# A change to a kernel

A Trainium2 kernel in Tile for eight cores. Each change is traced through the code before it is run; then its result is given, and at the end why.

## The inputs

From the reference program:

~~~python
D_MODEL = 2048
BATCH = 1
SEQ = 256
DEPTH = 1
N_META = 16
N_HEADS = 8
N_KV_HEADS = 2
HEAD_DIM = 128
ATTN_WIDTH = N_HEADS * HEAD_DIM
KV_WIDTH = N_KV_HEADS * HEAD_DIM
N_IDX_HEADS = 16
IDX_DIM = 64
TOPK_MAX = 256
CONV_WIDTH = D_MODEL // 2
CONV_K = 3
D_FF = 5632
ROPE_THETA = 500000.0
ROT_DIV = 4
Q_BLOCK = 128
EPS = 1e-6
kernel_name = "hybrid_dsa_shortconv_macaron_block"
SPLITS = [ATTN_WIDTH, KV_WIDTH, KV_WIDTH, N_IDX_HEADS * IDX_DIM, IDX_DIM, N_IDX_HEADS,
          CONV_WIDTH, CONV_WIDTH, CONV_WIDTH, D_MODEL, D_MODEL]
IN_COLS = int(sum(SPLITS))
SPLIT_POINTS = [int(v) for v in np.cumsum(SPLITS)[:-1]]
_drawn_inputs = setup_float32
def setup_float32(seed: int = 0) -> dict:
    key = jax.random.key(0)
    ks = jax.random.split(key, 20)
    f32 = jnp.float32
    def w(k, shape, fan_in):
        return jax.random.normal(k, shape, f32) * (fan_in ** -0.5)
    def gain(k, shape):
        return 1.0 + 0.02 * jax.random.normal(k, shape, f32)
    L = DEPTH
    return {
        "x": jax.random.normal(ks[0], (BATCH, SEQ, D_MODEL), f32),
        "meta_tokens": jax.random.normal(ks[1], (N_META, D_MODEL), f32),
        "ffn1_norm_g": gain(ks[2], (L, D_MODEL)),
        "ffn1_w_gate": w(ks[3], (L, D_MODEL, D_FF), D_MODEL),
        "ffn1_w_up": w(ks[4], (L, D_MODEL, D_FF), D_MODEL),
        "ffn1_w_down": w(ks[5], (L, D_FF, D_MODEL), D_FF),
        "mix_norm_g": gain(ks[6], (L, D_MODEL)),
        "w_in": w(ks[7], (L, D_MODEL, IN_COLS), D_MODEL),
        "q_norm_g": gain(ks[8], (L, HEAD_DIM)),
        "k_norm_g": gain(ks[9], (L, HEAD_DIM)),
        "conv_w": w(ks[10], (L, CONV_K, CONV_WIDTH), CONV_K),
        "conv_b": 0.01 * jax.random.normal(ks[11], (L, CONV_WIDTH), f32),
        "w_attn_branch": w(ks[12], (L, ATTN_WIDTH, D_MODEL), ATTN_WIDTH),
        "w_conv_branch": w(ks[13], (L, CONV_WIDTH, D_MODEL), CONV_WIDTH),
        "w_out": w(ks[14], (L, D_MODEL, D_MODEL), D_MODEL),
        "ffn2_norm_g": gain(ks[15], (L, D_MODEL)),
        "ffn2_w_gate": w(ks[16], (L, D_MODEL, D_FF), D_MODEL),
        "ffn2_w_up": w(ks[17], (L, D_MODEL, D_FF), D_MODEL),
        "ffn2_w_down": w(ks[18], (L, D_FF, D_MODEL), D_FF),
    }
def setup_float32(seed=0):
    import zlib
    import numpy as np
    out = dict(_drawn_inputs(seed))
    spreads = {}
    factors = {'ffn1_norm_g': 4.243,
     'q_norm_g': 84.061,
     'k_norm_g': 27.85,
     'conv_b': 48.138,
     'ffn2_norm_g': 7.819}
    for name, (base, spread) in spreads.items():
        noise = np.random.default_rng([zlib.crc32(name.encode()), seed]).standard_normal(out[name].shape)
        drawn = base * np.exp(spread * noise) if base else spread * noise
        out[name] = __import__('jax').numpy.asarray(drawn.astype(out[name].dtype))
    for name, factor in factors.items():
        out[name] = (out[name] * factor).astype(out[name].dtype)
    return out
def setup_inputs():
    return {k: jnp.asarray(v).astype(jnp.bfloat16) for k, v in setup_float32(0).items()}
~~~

___

=== Exercise directions ===
Once you have read the records above, set each one down again exactly.

=== Reply ===
# A change to a kernel

A Trainium2 kernel in Tile for eight cores. Each change is traced through the code before it is run; then its result is given, and at the end why.

## The inputs

From the reference program:

~~~python
D_MODEL = 2048
BATCH = 1
SEQ = 256
DEPTH = 1
N_META = 16
N_HEADS = 8
N_KV_HEADS = 2
HEAD_DIM = 128
ATTN_WIDTH = N_HEADS * HEAD_DIM
KV_WIDTH = N_KV_HEADS * HEAD_DIM
N_IDX_HEADS = 16
IDX_DIM = 64
TOPK_MAX = 256
CONV_WIDTH = D_MODEL // 2
CONV_K = 3
D_FF = 5632
ROPE_THETA = 500000.0
ROT_DIV = 4
Q_BLOCK = 128
EPS = 1e-6
kernel_name = "hybrid_dsa_shortconv_macaron_block"
SPLITS = [ATTN_WIDTH, KV_WIDTH, KV_WIDTH, N_IDX_HEADS * IDX_DIM, IDX_DIM, N_IDX_HEADS,
          CONV_WIDTH, CONV_WIDTH, CONV_WIDTH, D_MODEL, D_MODEL]
IN_COLS = int(sum(SPLITS))
SPLIT_POINTS = [int(v) for v in np.cumsum(SPLITS)[:-1]]
_drawn_inputs = setup_float32
def setup_float32(seed: int = 0) -> dict:
    key = jax.random.key(0)
    ks = jax.random.split(key, 20)
    f32 = jnp.float32
    def w(k, shape, fan_in):
        return jax.random.normal(k, shape, f32) * (fan_in ** -0.5)
    def gain(k, shape):
        return 1.0 + 0.02 * jax.random.normal(k, shape, f32)
    L = DEPTH
    return {
        "x": jax.random.normal(ks[0], (BATCH, SEQ, D_MODEL), f32),
        "meta_tokens": jax.random.normal(ks[1], (N_META, D_MODEL), f32),
        "ffn1_norm_g": gain(ks[2], (L, D_MODEL)),
        "ffn1_w_gate": w(ks[3], (L, D_MODEL, D_FF), D_MODEL),
        "ffn1_w_up": w(ks[4], (L, D_MODEL, D_FF), D_MODEL),
        "ffn1_w_down": w(ks[5], (L, D_FF, D_MODEL), D_FF),
        "mix_norm_g": gain(ks[6], (L, D_MODEL)),
        "w_in": w(ks[7], (L, D_MODEL, IN_COLS), D_MODEL),
        "q_norm_g": gain(ks[8], (L, HEAD_DIM)),
        "k_norm_g": gain(ks[9], (L, HEAD_DIM)),
        "conv_w": w(ks[10], (L, CONV_K, CONV_WIDTH), CONV_K),
        "conv_b": 0.01 * jax.random.normal(ks[11], (L, CONV_WIDTH), f32),
        "w_attn_branch": w(ks[12], (L, ATTN_WIDTH, D_MODEL), ATTN_WIDTH),
        "w_conv_branch": w(ks[13], (L, CONV_WIDTH, D_MODEL), CONV_WIDTH),
        "w_out": w(ks[14], (L, D_MODEL, D_MODEL), D_MODEL),
        "ffn2_norm_g": gain(ks[15], (L, D_MODEL)),
        "ffn2_w_gate": w(ks[16], (L, D_MODEL, D_FF), D_MODEL),
        "ffn2_w_up": w(ks[17], (L, D_MODEL, D_FF), D_MODEL),
        "ffn2_w_down": w(ks[18], (L, D_FF, D_MODEL), D_FF),
    }
def setup_float32(seed=0):
    import zlib
    import numpy as np
    out = dict(_drawn_inputs(seed))
    spreads = {}
    factors = {'ffn1_norm_g': 4.243,
     'q_norm_g': 84.061,
     'k_norm_g': 27.85,
     'conv_b': 48.138,
     'ffn2_norm_g': 7.819}
    for name, (base, spread) in spreads.items():
        noise = np.random.default_rng([zlib.crc32(name.encode()), seed]).standard_normal(out[name].shape)
        drawn = base * np.exp(spread * noise) if base else spread * noise
        out[name] = __import__('jax').numpy.asarray(drawn.astype(out[name].dtype))
    for name, factor in factors.items():
        out[name] = (out[name] * factor).astype(out[name].dtype)
    return out
def setup_inputs():
    return {k: jnp.asarray(v).astype(jnp.bfloat16) for k, v in setup_float32(0).items()}
~~~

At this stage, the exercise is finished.